- _Task goal_
Of the material below, the lines to be retyped are those from the line containing "1912.5 us, 91% |" through the line containing "Run time went up by 0.76%.", inclusive; reproduce them exactly.

=== Section Start ===

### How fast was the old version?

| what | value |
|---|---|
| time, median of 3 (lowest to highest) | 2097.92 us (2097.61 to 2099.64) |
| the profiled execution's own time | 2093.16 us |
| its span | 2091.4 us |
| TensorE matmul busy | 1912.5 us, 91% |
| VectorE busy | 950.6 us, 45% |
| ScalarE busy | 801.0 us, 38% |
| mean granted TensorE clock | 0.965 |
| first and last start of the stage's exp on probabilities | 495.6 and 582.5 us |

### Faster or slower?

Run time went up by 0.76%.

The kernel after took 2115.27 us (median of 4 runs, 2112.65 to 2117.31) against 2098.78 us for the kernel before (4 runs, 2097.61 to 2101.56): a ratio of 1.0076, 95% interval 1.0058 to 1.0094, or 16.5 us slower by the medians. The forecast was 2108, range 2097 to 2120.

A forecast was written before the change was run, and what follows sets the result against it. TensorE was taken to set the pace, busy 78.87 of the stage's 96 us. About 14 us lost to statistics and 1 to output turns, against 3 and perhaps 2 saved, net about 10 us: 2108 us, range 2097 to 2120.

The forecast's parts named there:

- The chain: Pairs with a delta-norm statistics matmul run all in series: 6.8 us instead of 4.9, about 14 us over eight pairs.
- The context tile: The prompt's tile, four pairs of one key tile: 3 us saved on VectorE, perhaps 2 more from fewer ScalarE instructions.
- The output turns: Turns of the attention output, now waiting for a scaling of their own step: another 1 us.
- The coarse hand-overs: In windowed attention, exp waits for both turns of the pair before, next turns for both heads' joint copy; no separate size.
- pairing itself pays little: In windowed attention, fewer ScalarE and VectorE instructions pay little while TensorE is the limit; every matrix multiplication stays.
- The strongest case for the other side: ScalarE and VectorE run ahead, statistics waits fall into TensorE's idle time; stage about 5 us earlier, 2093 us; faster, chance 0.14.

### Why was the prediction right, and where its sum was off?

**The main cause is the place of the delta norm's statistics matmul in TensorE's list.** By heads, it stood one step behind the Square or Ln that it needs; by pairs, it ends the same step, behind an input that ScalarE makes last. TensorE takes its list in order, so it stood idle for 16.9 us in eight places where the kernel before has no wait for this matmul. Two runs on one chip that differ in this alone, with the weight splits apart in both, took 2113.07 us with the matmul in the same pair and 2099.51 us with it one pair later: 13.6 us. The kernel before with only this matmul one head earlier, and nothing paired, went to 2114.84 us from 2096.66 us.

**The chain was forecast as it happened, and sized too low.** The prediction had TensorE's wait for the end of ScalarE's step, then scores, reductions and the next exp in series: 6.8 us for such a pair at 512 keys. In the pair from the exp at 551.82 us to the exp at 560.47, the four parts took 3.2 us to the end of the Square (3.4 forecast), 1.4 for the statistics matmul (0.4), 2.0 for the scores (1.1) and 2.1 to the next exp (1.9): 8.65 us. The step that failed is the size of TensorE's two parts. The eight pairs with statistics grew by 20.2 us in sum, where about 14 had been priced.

=== Section End ===

- _Exercise output_
| TensorE matmul busy | 1912.5 us, 91% |
| VectorE busy | 950.6 us, 45% |
| ScalarE busy | 801.0 us, 38% |
| mean granted TensorE clock | 0.965 |
| first and last start of the stage's exp on probabilities | 495.6 and 582.5 us |

### Faster or slower?

Run time went up by 0.76%.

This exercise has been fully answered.